(Work order): Look below for the line holding "Settled only in" and the line holding "to other kernels.**". Transcribe exactly those lines and all lines between them, nothing more.
>>>
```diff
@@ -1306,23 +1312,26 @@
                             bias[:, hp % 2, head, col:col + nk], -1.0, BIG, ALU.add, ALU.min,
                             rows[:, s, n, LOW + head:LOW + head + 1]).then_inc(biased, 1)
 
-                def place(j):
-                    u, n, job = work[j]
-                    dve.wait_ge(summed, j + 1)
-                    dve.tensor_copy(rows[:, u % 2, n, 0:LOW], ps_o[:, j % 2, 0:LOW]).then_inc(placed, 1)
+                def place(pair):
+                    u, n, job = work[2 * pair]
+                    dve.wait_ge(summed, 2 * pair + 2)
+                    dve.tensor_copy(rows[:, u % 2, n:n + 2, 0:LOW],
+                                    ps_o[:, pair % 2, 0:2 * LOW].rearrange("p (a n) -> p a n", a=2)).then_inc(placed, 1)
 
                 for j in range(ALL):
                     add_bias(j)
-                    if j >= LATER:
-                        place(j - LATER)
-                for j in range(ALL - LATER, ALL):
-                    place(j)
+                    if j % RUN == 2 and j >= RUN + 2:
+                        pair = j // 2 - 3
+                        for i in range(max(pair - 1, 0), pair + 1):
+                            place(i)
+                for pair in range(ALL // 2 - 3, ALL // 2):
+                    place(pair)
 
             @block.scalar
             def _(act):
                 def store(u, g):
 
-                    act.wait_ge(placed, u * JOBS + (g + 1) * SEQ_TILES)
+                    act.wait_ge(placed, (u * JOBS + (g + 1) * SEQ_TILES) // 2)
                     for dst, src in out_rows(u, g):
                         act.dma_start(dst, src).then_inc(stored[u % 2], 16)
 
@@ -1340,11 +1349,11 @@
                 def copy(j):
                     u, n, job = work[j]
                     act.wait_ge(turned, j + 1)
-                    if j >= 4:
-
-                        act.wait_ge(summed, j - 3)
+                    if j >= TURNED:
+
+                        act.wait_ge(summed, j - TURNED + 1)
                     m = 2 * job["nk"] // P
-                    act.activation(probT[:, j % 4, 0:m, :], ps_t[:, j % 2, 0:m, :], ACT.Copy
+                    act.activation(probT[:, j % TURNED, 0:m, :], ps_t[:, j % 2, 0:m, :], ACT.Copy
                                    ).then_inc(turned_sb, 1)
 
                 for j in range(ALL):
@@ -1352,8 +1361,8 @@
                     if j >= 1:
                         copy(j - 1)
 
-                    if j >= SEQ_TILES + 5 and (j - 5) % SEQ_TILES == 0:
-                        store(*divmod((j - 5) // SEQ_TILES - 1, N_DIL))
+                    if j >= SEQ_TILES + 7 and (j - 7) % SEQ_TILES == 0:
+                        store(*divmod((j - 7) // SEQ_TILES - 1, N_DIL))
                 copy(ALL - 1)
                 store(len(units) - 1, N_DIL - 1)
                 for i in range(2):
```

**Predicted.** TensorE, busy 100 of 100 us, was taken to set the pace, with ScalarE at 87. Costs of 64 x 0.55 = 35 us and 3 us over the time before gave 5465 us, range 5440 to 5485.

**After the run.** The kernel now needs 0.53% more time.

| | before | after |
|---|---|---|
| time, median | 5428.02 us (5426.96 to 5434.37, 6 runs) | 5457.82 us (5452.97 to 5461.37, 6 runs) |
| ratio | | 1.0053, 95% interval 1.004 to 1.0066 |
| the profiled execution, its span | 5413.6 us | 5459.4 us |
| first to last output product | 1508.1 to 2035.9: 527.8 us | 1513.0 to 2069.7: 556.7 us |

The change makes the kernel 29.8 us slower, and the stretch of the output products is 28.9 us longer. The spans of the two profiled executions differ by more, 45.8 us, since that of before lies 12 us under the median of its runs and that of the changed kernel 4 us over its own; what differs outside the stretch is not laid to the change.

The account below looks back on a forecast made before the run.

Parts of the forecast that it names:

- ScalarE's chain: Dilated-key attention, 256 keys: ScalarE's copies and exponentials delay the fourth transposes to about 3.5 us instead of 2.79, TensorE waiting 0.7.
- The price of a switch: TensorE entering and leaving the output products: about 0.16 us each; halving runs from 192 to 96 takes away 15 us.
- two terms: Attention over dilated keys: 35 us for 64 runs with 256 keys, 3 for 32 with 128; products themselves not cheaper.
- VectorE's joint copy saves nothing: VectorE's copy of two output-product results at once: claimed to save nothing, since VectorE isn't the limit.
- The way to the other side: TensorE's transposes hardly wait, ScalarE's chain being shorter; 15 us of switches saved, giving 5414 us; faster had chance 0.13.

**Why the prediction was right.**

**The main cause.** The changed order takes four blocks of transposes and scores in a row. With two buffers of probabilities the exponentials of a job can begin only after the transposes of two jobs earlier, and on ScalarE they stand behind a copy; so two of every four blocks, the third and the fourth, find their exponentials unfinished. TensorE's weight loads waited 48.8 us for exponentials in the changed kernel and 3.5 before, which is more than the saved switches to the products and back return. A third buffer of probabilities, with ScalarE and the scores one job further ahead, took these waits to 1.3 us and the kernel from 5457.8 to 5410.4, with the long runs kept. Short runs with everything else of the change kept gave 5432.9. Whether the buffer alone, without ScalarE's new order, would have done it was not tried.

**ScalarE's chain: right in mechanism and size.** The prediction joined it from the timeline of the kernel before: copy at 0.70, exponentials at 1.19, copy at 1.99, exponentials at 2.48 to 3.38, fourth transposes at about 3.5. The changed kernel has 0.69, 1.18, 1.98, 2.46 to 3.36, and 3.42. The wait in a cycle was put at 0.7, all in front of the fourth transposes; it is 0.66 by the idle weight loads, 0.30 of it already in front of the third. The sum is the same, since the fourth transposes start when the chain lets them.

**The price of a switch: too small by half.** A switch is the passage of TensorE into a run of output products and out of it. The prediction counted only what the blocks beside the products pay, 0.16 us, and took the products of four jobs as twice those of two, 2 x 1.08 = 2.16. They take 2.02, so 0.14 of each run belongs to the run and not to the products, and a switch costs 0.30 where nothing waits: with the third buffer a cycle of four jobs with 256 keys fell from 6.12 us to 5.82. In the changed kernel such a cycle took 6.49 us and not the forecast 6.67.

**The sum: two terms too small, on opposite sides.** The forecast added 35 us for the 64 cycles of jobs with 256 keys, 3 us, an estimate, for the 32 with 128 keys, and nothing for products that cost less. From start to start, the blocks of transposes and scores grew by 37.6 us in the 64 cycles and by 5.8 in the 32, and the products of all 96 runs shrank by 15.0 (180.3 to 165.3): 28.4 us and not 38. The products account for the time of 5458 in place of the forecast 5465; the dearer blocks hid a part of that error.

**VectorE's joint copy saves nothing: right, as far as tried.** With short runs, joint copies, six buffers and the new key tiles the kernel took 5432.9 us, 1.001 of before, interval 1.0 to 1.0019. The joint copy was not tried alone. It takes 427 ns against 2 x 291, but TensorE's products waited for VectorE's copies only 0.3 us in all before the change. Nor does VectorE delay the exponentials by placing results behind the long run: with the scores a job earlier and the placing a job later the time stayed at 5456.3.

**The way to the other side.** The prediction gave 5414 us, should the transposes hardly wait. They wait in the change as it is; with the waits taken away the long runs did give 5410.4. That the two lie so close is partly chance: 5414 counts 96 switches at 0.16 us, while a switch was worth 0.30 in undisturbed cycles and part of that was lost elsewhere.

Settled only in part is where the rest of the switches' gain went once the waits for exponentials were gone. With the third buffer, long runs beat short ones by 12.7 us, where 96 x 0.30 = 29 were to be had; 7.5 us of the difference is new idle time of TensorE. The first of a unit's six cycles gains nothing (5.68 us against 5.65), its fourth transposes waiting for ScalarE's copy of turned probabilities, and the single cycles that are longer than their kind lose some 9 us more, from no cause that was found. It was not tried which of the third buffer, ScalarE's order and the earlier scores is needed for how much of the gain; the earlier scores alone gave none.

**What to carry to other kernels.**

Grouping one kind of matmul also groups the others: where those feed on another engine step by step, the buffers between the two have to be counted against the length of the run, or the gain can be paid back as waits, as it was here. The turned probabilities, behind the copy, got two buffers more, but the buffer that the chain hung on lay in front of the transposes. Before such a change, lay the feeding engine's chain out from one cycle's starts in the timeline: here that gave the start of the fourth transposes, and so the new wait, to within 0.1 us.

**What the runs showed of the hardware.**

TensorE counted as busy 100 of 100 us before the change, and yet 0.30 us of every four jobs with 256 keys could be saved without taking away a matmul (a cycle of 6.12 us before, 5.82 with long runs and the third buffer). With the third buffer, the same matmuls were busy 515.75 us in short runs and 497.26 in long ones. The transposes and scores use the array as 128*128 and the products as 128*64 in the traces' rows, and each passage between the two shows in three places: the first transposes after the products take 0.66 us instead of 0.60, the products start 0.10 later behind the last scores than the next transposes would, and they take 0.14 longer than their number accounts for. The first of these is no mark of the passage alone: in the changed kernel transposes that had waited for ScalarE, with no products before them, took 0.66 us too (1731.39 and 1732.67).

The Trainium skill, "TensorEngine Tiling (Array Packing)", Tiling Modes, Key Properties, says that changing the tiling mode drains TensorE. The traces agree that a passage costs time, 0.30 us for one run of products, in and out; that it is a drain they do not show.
<<<
(Output for this task):
Settled only in part is where the rest of the switches' gain went once the waits for exponentials were gone. With the third buffer, long runs beat short ones by 12.7 us, where 96 x 0.30 = 29 were to be had; 7.5 us of the difference is new idle time of TensorE. The first of a unit's six cycles gains nothing (5.68 us against 5.65), its fourth transposes waiting for ScalarE's copy of turned probabilities, and the single cycles that are longer than their kind lose some 9 us more, from no cause that was found. It was not tried which of the third buffer, ScalarE's order and the earlier scores is needed for how much of the gain; the earlier scores alone gave none.

**What to carry to other kernels.**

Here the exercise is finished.